Recorded data:

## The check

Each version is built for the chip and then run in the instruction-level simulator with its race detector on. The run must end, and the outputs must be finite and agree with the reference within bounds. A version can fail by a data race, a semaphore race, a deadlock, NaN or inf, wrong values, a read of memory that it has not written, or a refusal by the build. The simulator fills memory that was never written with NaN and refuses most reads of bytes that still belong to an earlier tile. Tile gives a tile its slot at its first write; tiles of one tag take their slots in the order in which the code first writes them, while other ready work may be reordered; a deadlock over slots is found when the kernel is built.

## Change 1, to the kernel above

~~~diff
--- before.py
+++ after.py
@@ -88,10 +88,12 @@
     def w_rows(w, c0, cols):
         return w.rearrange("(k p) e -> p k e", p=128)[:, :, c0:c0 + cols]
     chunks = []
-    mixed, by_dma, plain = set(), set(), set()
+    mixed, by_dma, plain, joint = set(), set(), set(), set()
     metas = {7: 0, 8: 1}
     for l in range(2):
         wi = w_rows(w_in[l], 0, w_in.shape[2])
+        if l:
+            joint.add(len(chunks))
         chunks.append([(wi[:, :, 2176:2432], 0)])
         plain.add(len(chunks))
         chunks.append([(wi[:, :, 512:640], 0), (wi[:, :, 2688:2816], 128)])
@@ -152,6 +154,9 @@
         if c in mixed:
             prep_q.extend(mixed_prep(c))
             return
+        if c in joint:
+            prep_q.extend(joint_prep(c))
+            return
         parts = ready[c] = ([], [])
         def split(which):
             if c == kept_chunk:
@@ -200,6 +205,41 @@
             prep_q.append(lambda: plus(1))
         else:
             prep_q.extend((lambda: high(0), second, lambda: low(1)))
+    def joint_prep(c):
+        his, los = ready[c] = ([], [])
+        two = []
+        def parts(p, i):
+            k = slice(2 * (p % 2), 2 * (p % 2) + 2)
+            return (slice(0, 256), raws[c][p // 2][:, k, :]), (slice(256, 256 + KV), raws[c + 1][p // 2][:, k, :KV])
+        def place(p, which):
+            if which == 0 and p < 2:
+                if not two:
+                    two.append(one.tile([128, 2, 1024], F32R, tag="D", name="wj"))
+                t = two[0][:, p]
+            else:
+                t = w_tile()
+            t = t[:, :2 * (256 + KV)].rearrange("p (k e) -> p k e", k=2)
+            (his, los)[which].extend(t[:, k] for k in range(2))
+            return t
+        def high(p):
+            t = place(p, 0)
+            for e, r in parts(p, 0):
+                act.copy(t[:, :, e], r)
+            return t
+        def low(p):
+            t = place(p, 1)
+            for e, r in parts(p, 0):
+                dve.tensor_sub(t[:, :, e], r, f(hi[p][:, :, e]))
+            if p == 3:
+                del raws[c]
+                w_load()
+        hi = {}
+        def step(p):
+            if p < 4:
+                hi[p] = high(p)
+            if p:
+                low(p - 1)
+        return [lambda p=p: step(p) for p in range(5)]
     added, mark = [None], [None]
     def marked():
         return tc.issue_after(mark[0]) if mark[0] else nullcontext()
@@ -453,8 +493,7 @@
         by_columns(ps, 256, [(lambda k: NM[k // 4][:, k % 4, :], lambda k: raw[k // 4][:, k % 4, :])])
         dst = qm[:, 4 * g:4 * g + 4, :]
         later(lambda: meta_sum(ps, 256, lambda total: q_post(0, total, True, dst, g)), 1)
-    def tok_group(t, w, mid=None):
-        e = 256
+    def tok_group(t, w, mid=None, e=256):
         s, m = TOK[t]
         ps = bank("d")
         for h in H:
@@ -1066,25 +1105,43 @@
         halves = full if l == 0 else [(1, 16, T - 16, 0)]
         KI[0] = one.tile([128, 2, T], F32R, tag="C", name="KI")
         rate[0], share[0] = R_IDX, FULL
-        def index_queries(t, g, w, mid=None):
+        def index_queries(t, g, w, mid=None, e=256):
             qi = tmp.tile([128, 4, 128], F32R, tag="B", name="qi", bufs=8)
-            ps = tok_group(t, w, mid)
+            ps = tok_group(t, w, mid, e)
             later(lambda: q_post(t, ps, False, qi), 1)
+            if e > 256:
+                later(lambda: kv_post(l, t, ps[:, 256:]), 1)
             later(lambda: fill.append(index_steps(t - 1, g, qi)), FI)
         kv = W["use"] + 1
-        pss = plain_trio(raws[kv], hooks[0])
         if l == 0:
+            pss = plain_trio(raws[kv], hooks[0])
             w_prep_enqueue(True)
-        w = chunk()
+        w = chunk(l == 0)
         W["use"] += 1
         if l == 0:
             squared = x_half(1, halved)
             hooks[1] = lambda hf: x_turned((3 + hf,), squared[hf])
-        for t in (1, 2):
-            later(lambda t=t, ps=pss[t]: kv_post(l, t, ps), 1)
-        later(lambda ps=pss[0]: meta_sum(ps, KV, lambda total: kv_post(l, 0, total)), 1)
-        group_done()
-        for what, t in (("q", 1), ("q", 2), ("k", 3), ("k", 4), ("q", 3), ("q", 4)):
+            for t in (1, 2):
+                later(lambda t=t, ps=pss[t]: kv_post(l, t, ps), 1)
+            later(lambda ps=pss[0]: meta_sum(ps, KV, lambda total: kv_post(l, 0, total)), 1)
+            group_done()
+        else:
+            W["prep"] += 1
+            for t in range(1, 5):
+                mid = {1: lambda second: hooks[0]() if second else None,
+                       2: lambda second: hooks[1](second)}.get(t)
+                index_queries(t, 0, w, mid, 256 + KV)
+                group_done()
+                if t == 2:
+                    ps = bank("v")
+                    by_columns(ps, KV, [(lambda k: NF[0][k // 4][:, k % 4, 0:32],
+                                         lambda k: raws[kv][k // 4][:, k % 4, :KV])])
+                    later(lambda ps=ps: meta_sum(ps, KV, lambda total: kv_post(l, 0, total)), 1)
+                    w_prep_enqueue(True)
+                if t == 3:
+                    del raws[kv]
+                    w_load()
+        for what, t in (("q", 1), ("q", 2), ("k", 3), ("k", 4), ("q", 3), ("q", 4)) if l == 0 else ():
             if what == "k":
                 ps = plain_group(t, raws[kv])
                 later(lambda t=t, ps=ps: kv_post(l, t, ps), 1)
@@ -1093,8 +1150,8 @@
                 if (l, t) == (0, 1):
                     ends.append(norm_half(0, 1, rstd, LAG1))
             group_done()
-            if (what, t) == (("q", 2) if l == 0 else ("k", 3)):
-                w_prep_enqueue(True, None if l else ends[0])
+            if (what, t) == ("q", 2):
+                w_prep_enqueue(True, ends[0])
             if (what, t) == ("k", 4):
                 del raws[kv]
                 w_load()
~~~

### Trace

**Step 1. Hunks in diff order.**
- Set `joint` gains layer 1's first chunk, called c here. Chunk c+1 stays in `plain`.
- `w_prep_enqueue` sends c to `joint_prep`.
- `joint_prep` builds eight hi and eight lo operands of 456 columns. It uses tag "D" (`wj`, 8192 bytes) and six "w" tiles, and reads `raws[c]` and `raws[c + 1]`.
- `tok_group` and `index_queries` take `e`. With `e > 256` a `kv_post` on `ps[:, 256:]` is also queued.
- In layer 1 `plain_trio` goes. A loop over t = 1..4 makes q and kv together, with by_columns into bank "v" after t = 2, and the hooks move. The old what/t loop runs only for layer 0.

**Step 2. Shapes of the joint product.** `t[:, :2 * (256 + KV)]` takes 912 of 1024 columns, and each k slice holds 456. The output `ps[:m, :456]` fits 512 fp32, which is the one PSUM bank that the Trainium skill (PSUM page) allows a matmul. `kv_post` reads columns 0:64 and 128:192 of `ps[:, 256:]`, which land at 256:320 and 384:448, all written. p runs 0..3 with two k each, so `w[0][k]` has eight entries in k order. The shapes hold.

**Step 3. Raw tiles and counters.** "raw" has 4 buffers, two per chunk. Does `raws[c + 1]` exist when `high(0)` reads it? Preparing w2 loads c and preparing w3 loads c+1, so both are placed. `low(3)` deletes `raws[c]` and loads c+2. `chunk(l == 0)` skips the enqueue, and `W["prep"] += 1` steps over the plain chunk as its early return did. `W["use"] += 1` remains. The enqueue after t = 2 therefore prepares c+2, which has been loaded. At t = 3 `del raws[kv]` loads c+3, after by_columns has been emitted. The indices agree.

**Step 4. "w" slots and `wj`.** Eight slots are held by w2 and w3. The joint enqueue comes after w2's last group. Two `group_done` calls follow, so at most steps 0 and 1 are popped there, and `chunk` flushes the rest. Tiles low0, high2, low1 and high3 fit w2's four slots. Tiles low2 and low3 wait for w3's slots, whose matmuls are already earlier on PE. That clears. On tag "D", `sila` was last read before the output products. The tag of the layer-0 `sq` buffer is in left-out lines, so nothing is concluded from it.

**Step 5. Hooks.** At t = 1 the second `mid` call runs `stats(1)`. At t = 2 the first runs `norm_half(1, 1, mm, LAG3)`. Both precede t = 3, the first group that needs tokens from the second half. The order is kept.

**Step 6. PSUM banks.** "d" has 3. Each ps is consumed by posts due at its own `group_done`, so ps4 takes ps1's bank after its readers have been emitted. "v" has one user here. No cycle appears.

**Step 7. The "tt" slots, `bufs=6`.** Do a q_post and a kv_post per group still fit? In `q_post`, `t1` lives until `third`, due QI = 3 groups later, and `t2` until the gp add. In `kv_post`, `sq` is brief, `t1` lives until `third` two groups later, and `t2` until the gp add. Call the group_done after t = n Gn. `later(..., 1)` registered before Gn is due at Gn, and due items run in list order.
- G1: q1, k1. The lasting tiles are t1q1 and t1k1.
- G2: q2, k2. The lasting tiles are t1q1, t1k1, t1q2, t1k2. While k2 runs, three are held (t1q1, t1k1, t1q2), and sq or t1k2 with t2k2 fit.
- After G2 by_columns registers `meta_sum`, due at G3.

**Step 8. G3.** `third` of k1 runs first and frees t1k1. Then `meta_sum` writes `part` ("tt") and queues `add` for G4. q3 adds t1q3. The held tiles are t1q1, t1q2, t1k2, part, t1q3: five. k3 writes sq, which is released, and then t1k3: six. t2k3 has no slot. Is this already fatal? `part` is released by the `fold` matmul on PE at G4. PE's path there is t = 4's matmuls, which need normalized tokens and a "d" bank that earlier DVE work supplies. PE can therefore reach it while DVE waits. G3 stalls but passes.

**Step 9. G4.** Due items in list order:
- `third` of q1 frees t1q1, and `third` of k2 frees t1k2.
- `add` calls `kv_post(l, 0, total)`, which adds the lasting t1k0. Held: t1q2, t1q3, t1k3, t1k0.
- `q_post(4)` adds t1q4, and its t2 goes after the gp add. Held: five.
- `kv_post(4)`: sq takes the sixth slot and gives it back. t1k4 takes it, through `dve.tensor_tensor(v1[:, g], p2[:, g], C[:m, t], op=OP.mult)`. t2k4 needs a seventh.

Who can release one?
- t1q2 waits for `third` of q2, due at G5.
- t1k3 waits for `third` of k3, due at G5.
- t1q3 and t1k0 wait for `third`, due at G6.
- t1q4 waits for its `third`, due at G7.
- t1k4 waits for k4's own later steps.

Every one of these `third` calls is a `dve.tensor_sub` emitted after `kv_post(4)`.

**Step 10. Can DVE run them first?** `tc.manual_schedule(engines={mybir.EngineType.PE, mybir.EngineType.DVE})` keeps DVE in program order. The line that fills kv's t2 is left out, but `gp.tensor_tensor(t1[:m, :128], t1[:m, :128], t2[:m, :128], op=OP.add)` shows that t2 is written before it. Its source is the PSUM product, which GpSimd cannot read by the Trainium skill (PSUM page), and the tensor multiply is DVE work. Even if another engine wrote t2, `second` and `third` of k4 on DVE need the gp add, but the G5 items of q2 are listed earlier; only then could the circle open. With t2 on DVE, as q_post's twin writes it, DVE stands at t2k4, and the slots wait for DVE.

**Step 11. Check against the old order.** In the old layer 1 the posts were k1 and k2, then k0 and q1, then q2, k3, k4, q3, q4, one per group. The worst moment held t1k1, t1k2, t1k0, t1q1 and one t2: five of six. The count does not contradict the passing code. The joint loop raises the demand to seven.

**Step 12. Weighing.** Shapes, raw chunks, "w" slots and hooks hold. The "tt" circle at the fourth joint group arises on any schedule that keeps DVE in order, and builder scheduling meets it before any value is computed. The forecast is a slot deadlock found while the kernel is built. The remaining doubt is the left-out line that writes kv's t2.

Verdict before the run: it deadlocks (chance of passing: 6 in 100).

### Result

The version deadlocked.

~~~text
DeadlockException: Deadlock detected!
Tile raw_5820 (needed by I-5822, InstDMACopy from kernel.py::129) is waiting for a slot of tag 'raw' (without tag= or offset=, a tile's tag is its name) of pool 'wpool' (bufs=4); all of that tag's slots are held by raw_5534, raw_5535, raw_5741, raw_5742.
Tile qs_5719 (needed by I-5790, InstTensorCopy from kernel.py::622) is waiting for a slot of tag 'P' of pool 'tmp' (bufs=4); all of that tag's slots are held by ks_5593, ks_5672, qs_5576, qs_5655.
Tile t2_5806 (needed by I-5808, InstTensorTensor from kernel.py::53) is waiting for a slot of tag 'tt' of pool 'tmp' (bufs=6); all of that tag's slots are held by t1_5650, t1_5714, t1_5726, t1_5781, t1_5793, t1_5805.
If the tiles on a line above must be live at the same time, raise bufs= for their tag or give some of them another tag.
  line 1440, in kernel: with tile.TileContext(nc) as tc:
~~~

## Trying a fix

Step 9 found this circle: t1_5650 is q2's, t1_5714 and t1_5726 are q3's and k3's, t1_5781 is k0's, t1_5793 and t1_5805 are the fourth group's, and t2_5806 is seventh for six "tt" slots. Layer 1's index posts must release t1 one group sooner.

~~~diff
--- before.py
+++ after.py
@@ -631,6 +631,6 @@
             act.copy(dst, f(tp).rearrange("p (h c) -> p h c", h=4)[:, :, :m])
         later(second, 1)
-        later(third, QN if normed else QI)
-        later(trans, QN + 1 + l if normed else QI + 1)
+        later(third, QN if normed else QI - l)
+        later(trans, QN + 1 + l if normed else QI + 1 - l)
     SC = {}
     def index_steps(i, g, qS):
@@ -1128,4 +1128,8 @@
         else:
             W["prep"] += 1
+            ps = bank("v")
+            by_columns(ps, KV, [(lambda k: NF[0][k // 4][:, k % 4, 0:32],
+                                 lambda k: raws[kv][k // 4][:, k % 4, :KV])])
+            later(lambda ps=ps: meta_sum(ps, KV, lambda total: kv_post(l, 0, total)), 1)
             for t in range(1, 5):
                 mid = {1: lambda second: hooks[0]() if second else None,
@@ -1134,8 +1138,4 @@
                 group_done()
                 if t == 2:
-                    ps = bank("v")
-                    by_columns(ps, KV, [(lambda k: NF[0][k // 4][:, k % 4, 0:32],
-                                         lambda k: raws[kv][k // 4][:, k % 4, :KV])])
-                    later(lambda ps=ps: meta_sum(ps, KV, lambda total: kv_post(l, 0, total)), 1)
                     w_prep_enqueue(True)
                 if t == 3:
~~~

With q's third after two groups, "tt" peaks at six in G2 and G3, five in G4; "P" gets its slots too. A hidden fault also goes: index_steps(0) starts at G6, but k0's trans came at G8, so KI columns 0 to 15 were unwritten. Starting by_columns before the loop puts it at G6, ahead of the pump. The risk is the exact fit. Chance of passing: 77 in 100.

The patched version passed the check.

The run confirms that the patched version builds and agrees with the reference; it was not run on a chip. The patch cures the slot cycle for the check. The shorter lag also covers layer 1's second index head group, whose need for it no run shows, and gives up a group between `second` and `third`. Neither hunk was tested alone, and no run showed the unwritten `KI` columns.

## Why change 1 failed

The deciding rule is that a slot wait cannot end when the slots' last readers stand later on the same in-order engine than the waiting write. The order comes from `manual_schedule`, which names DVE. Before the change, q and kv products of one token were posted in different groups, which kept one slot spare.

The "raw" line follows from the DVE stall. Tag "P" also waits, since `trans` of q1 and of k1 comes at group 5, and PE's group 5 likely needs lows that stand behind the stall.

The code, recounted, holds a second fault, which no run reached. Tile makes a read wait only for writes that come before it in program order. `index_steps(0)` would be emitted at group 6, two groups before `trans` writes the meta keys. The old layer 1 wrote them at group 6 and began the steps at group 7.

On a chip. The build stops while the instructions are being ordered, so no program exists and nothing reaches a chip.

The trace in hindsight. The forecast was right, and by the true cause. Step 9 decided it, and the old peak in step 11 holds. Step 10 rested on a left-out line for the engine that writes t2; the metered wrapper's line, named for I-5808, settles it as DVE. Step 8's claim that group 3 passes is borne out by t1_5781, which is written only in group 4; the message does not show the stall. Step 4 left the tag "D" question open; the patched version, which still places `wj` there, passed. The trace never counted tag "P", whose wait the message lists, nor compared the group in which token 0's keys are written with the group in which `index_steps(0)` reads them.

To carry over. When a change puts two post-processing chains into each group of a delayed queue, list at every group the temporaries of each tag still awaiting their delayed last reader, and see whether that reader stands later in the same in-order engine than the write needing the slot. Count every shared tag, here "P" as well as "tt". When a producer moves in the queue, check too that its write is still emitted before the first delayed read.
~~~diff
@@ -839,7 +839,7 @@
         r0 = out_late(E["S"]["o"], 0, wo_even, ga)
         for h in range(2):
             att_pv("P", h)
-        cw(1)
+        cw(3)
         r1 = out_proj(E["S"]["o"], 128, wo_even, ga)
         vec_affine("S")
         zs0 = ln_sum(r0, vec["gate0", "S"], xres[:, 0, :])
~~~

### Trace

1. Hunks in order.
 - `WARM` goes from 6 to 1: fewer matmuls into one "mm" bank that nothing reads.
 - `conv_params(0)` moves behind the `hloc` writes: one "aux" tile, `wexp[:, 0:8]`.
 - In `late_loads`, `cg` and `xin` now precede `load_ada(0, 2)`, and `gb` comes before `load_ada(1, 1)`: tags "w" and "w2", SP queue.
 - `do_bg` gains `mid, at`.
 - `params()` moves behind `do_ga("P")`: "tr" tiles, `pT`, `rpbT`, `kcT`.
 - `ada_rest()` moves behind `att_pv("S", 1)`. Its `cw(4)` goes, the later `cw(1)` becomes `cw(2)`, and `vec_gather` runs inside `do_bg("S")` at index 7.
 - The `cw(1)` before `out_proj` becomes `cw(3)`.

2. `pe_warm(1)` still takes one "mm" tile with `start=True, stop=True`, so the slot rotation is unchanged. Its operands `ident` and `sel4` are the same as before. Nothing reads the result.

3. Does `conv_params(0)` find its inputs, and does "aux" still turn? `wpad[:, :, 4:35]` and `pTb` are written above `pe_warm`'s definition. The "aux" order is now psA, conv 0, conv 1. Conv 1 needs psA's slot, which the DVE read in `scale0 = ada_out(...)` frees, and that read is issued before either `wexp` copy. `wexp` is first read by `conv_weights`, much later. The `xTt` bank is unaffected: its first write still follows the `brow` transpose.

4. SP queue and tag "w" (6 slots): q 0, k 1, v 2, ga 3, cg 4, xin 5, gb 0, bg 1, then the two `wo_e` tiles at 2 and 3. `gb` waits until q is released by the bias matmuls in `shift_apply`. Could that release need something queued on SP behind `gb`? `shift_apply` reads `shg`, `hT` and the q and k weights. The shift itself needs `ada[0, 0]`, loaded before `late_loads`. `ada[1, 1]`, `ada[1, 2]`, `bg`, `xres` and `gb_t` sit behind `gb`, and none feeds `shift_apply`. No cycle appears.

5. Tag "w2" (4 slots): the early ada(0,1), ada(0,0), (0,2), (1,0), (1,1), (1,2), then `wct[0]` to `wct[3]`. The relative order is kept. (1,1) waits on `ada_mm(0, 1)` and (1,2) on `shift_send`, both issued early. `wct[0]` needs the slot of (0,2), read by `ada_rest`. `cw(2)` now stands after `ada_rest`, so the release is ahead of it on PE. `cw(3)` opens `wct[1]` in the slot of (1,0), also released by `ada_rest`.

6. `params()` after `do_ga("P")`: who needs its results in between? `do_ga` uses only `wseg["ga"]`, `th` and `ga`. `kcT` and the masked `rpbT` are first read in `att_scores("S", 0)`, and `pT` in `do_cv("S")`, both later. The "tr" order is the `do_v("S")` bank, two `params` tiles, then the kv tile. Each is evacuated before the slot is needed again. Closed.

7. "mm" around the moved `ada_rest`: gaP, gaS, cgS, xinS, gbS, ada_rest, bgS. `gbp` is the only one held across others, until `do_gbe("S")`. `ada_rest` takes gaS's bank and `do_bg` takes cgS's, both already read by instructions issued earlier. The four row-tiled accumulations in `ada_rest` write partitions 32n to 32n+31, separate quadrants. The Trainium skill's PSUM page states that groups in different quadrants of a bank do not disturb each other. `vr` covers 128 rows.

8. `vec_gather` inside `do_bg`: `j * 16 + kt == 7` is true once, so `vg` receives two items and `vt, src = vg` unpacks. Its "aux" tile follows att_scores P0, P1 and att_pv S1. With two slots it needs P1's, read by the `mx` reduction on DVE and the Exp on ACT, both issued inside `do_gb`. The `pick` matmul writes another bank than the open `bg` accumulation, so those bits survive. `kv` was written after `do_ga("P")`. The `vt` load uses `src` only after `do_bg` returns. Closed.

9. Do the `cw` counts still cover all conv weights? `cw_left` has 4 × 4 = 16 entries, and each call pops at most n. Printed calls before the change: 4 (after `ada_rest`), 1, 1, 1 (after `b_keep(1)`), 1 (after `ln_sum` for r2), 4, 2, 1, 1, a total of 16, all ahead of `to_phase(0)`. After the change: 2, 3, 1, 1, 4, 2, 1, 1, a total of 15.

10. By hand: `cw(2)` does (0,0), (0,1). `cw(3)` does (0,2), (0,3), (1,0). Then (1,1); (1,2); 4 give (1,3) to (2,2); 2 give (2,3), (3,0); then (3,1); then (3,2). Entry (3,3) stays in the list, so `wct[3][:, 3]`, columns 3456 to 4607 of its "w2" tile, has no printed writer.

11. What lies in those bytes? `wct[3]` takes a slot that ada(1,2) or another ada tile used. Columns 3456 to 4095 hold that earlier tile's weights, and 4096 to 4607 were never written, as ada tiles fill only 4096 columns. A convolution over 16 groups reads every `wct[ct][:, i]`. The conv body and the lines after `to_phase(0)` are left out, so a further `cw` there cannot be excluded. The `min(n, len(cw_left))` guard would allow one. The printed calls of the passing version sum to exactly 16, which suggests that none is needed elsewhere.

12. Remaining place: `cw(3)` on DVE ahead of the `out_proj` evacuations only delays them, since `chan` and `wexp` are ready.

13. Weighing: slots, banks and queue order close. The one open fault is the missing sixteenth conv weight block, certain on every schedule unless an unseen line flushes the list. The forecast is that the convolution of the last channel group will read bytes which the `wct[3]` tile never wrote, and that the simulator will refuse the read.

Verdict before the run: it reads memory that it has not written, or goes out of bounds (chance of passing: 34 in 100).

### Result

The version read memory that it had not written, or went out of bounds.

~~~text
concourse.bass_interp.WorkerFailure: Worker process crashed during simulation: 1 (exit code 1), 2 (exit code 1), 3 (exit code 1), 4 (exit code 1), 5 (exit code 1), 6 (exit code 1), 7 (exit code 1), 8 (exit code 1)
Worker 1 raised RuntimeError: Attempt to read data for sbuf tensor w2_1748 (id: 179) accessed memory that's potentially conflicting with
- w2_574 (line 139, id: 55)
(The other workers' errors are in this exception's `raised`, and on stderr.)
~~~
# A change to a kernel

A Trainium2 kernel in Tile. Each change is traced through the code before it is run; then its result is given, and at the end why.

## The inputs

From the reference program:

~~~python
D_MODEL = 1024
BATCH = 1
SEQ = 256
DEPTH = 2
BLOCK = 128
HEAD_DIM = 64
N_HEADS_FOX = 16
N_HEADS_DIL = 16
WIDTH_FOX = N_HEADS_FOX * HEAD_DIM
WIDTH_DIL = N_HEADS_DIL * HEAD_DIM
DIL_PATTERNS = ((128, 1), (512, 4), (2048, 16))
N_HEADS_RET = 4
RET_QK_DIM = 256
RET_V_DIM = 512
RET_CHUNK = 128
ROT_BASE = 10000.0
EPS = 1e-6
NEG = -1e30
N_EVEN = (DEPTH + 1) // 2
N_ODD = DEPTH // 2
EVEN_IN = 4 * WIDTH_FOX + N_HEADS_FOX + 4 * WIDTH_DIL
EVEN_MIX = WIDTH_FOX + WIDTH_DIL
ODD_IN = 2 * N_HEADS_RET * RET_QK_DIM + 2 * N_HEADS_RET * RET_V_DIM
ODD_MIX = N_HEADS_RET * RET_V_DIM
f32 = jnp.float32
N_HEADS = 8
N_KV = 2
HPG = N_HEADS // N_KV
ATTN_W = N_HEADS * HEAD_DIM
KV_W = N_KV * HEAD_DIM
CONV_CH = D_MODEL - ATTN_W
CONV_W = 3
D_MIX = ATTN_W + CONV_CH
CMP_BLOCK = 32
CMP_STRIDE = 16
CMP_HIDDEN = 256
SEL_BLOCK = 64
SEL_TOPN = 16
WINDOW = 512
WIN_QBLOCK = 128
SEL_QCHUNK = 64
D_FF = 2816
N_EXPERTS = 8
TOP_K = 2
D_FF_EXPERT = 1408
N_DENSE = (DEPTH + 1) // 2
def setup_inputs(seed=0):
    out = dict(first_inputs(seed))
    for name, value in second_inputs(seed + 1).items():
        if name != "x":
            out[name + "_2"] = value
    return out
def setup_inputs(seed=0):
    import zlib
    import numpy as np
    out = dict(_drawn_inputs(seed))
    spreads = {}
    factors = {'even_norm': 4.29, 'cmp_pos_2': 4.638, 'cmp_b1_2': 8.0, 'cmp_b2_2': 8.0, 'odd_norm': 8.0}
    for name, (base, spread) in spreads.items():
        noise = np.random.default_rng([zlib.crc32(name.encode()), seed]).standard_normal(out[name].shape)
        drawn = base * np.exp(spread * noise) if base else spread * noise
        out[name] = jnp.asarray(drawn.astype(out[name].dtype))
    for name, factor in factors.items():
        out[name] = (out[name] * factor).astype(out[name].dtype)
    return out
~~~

About this exercise:
Taking the entries above, restate exactly those lines that fall between the line with "on DVE ahead" and the line with "(The other workers'", keeping both of those lines too.

Worked solution:
12. Remaining place: `cw(3)` on DVE ahead of the `out_proj` evacuations only delays them, since `chan` and `wexp` are ready.

13. Weighing: slots, banks and queue order close. The one open fault is the missing sixteenth conv weight block, certain on every schedule unless an unseen line flushes the list. The forecast is that the convolution of the last channel group will read bytes which the `wct[3]` tile never wrote, and that the simulator will refuse the read.

Verdict before the run: it reads memory that it has not written, or goes out of bounds (chance of passing: 34 in 100).

### Result

The version read memory that it had not written, or went out of bounds.

~~~text
concourse.bass_interp.WorkerFailure: Worker process crashed during simulation: 1 (exit code 1), 2 (exit code 1), 3 (exit code 1), 4 (exit code 1), 5 (exit code 1), 6 (exit code 1), 7 (exit code 1), 8 (exit code 1)
Worker 1 raised RuntimeError: Attempt to read data for sbuf tensor w2_1748 (id: 179) accessed memory that's potentially conflicting with
- w2_574 (line 139, id: 55)
(The other workers' errors are in this exception's `raised`, and on stderr.)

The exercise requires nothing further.